__Exercise goal__
Answer with the exact lines of the following material from the one containing "P.memset(dk[96:97], 0.0)" through the one containing "w13load(8, 16)", both end lines included.

--- START ---

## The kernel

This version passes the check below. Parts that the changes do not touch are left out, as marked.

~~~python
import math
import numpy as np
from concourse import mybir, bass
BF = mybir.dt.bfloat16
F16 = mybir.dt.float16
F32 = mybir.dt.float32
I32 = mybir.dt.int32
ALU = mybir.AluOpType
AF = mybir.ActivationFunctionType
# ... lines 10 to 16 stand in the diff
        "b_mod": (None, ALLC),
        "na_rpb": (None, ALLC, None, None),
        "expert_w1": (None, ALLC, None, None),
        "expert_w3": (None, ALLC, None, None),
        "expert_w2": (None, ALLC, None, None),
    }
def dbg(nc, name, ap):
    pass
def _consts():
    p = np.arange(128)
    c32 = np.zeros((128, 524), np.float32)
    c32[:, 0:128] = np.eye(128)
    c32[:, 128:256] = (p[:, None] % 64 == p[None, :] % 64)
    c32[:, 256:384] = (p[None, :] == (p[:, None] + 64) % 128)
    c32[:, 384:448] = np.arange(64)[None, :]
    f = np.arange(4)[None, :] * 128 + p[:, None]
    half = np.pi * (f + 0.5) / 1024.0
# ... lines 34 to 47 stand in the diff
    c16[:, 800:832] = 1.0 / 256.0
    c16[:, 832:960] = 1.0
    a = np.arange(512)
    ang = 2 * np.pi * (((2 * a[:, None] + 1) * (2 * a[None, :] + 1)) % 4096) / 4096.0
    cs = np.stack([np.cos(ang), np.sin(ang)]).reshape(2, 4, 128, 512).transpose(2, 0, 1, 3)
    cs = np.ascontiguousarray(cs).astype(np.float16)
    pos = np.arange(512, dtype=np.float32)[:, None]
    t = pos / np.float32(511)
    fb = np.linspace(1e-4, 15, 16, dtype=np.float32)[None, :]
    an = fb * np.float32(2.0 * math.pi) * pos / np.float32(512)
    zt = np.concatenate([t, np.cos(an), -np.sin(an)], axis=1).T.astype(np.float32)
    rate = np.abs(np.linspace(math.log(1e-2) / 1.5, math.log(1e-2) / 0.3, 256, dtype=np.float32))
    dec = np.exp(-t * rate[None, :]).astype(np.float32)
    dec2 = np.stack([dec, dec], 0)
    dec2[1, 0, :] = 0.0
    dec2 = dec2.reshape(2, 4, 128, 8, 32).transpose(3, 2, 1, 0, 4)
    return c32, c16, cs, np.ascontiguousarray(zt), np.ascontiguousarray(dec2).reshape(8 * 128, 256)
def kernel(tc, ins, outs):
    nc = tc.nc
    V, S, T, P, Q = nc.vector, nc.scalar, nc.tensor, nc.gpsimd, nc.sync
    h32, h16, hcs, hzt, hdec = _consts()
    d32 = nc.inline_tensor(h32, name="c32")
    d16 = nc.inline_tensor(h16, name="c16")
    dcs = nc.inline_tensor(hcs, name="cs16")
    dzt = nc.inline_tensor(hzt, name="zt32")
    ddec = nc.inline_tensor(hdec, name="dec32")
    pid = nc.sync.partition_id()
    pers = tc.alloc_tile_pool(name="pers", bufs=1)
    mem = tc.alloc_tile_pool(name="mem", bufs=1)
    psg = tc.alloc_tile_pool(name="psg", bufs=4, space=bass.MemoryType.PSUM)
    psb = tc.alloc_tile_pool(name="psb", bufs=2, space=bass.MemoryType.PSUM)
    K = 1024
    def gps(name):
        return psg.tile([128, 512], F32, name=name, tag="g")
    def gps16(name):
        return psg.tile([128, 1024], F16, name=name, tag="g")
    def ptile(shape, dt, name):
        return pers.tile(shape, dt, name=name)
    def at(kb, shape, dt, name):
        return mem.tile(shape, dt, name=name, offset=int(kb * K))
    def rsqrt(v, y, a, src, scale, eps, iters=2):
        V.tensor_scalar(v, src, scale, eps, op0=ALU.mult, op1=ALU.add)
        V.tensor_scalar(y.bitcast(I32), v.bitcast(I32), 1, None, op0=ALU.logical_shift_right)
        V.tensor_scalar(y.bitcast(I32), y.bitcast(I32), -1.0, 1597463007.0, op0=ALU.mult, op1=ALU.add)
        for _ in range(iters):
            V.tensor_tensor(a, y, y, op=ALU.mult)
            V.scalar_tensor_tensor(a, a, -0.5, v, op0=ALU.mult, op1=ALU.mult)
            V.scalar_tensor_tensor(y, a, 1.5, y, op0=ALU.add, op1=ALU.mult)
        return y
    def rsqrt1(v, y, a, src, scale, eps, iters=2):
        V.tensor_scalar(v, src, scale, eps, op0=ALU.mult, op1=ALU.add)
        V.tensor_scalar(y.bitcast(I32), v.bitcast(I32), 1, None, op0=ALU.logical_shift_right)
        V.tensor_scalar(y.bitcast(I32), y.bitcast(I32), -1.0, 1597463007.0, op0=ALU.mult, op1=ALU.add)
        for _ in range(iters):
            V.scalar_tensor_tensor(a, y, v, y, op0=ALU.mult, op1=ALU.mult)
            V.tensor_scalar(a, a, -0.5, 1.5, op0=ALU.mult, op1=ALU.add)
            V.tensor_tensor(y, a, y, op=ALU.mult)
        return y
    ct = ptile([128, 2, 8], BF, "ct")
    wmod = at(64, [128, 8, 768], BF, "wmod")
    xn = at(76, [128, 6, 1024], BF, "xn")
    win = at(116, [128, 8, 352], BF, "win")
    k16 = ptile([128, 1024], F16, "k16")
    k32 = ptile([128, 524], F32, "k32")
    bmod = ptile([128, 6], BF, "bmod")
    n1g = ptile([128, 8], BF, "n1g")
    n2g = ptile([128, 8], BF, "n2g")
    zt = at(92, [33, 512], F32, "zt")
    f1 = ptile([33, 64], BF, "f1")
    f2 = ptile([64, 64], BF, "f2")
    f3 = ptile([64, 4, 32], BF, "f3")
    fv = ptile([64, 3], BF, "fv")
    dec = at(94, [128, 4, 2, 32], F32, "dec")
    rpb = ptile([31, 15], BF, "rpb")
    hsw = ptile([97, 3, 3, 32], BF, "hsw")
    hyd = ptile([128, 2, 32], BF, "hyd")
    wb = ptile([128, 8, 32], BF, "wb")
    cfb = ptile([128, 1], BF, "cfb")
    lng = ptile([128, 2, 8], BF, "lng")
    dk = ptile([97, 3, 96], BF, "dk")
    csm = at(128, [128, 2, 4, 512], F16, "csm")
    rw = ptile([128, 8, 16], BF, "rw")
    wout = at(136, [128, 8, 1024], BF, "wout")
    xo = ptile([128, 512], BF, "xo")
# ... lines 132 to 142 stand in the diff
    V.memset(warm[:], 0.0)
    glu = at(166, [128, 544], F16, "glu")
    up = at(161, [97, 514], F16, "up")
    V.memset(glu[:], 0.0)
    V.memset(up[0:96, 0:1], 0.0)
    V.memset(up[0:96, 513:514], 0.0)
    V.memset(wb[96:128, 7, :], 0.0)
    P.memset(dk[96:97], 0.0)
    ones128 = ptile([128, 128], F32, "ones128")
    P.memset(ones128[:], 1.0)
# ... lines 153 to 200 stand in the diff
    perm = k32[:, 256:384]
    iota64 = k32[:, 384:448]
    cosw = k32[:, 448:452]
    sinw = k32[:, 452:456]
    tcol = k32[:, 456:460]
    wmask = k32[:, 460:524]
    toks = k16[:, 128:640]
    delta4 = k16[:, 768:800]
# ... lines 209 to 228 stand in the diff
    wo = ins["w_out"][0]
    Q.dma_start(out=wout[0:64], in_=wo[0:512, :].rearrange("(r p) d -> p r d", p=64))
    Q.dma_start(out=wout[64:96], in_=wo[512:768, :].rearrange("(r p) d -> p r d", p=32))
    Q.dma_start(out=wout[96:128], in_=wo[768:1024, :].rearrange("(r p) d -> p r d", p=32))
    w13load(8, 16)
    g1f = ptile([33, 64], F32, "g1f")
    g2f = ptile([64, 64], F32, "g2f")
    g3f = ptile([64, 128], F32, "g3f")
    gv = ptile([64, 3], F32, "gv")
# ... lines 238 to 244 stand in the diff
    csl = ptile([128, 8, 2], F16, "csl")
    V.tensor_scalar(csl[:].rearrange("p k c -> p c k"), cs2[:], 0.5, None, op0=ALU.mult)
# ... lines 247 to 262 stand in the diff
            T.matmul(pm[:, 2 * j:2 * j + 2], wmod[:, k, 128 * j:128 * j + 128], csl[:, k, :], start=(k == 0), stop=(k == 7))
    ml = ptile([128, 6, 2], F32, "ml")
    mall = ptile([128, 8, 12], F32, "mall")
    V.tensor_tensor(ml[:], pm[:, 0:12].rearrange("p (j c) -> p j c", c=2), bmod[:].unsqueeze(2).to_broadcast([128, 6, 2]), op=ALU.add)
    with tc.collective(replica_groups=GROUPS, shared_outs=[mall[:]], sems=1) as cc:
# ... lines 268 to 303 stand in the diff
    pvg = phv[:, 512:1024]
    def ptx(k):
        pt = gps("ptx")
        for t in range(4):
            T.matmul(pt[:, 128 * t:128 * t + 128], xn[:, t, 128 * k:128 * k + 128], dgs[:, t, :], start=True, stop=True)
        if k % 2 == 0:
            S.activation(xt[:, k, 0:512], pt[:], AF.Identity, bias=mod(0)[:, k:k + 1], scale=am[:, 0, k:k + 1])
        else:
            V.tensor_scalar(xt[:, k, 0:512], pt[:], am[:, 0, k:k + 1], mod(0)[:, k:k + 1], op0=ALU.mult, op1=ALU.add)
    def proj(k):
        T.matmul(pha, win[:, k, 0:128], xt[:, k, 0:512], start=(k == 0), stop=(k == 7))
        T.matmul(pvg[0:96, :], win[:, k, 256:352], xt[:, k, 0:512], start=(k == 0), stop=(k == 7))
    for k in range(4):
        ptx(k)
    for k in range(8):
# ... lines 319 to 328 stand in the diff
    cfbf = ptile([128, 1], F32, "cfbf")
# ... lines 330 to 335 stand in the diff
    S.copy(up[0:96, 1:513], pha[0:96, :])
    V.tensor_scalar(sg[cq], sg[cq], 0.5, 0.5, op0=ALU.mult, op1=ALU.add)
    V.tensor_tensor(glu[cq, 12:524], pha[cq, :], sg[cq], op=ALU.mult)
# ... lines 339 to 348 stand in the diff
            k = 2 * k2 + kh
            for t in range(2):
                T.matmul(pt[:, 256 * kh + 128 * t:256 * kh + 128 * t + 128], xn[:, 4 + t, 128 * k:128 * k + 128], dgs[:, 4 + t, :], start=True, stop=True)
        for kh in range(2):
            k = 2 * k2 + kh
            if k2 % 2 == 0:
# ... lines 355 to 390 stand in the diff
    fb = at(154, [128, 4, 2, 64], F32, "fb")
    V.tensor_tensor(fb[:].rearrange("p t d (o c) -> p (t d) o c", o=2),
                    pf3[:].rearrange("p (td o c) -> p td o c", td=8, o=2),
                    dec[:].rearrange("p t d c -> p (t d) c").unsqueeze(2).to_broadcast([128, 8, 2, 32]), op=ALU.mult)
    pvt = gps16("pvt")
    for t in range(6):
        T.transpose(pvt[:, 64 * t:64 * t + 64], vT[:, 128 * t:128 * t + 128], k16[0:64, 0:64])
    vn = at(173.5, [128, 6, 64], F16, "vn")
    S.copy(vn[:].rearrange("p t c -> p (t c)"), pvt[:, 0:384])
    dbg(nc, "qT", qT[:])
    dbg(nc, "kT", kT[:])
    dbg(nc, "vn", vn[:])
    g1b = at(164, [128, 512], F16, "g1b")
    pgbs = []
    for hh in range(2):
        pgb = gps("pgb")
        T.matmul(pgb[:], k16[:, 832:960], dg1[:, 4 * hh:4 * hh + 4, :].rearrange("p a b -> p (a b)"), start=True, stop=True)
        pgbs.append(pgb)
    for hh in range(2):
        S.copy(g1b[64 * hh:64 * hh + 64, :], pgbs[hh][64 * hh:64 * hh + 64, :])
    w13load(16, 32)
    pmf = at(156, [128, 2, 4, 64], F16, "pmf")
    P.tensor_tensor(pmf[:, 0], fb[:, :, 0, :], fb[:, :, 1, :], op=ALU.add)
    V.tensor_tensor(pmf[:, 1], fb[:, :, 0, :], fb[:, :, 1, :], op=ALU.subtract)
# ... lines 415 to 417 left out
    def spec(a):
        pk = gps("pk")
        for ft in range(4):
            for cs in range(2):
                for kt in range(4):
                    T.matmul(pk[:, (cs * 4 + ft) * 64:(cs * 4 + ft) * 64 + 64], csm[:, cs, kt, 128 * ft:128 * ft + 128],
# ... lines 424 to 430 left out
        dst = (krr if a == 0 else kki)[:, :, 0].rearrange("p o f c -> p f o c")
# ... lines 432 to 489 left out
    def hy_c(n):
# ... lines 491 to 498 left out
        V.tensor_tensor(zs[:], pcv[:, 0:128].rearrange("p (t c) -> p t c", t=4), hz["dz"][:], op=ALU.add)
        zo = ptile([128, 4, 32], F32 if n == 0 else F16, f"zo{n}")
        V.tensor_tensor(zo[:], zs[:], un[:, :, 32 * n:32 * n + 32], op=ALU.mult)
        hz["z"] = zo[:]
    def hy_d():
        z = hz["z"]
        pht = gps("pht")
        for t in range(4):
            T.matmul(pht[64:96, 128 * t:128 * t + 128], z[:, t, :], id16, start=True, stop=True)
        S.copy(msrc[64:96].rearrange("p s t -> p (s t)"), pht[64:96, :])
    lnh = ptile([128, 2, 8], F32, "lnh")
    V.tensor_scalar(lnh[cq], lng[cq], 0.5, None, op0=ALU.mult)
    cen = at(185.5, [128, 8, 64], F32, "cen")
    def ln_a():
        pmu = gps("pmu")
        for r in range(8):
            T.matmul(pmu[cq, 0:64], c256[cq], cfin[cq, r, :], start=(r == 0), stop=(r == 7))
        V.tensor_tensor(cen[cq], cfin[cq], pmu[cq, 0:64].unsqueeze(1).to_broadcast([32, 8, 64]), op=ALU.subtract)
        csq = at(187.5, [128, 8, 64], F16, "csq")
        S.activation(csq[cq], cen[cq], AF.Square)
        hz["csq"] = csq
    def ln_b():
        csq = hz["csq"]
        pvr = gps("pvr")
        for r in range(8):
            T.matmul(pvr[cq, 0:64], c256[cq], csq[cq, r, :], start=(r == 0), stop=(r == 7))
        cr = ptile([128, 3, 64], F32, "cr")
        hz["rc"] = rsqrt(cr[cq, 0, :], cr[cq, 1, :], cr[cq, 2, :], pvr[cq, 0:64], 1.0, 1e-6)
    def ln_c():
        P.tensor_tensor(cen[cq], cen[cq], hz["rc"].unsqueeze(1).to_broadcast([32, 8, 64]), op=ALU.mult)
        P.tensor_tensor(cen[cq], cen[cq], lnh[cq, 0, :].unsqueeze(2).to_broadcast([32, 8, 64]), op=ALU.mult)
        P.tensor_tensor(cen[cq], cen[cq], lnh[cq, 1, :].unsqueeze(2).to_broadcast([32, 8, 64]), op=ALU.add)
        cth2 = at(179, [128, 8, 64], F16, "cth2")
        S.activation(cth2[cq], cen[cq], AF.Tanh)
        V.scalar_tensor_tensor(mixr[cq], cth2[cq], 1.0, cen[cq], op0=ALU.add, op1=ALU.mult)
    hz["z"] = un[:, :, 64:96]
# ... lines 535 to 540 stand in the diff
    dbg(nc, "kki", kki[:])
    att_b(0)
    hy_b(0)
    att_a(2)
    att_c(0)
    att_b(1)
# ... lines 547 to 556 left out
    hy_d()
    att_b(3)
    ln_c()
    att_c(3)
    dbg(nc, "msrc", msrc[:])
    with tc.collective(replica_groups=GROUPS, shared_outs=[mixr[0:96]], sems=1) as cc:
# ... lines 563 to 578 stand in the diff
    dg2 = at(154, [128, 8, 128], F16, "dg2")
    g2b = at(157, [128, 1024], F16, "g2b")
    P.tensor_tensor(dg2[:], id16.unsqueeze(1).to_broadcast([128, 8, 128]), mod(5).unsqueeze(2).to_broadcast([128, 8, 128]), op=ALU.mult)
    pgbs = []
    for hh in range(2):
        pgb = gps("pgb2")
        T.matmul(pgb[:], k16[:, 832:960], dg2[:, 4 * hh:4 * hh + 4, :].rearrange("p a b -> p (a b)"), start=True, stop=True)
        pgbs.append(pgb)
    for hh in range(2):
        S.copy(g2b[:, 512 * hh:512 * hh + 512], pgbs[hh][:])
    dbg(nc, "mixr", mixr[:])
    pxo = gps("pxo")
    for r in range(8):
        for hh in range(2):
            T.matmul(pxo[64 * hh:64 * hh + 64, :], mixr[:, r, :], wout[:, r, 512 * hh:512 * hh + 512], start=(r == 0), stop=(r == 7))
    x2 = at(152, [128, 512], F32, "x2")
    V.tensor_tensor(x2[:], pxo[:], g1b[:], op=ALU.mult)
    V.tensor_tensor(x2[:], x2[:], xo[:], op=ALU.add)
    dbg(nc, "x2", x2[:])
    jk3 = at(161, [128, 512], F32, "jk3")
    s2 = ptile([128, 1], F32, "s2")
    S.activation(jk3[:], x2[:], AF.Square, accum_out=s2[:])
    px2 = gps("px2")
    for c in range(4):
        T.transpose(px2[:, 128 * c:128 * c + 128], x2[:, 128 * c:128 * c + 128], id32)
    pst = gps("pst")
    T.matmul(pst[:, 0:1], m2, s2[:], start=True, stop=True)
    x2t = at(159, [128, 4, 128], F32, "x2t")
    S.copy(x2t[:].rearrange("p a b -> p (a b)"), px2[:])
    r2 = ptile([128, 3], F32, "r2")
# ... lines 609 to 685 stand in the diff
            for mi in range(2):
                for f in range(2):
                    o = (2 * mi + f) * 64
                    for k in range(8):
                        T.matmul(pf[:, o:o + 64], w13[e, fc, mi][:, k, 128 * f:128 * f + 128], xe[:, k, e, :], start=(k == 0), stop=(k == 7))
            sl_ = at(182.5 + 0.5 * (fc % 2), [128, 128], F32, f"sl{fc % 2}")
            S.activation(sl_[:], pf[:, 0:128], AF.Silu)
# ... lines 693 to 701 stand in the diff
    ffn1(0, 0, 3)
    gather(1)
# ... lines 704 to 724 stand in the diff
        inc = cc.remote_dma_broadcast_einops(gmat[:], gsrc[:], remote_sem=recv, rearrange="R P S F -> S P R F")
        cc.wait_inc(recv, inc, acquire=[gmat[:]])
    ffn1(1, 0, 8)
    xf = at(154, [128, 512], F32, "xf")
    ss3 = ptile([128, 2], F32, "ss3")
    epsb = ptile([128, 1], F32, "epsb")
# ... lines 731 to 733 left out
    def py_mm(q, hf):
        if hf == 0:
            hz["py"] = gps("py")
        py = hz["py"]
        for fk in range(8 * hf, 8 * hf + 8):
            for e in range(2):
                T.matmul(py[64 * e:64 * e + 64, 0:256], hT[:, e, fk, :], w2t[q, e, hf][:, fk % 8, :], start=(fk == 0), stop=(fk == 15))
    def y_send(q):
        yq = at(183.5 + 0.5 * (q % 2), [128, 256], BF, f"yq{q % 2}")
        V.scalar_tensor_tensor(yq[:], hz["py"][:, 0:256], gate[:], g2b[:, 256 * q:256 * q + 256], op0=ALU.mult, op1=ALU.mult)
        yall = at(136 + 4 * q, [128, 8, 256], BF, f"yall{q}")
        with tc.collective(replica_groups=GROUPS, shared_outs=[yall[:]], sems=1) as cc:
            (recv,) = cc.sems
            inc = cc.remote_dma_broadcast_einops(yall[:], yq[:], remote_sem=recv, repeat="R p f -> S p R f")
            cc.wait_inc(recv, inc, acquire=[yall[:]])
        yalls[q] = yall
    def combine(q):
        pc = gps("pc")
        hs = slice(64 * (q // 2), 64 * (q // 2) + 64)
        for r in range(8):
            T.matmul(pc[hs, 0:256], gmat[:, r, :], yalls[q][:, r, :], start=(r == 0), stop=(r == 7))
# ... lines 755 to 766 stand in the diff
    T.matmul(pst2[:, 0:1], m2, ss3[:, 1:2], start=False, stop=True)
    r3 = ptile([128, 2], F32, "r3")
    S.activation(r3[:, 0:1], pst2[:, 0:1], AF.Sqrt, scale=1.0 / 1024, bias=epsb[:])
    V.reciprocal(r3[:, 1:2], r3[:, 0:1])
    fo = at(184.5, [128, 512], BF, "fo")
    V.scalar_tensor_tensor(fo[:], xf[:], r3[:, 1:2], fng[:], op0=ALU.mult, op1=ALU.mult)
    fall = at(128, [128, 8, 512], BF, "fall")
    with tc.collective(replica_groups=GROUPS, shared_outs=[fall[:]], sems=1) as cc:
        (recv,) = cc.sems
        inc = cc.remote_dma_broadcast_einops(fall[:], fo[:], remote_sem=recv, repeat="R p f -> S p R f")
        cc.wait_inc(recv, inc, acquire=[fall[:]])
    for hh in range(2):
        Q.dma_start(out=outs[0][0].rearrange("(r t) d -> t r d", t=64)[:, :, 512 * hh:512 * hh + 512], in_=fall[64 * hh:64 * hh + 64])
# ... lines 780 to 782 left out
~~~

--- END ---

__Task output__
    P.memset(dk[96:97], 0.0)
    ones128 = ptile([128, 128], F32, "ones128")
    P.memset(ones128[:], 1.0)
# ... lines 153 to 200 stand in the diff
    perm = k32[:, 256:384]
    iota64 = k32[:, 384:448]
    cosw = k32[:, 448:452]
    sinw = k32[:, 452:456]
    tcol = k32[:, 456:460]
    wmask = k32[:, 460:524]
    toks = k16[:, 128:640]
    delta4 = k16[:, 768:800]
# ... lines 209 to 228 stand in the diff
    wo = ins["w_out"][0]
    Q.dma_start(out=wout[0:64], in_=wo[0:512, :].rearrange("(r p) d -> p r d", p=64))
    Q.dma_start(out=wout[64:96], in_=wo[512:768, :].rearrange("(r p) d -> p r d", p=32))
    Q.dma_start(out=wout[96:128], in_=wo[768:1024, :].rearrange("(r p) d -> p r d", p=32))
    w13load(8, 16)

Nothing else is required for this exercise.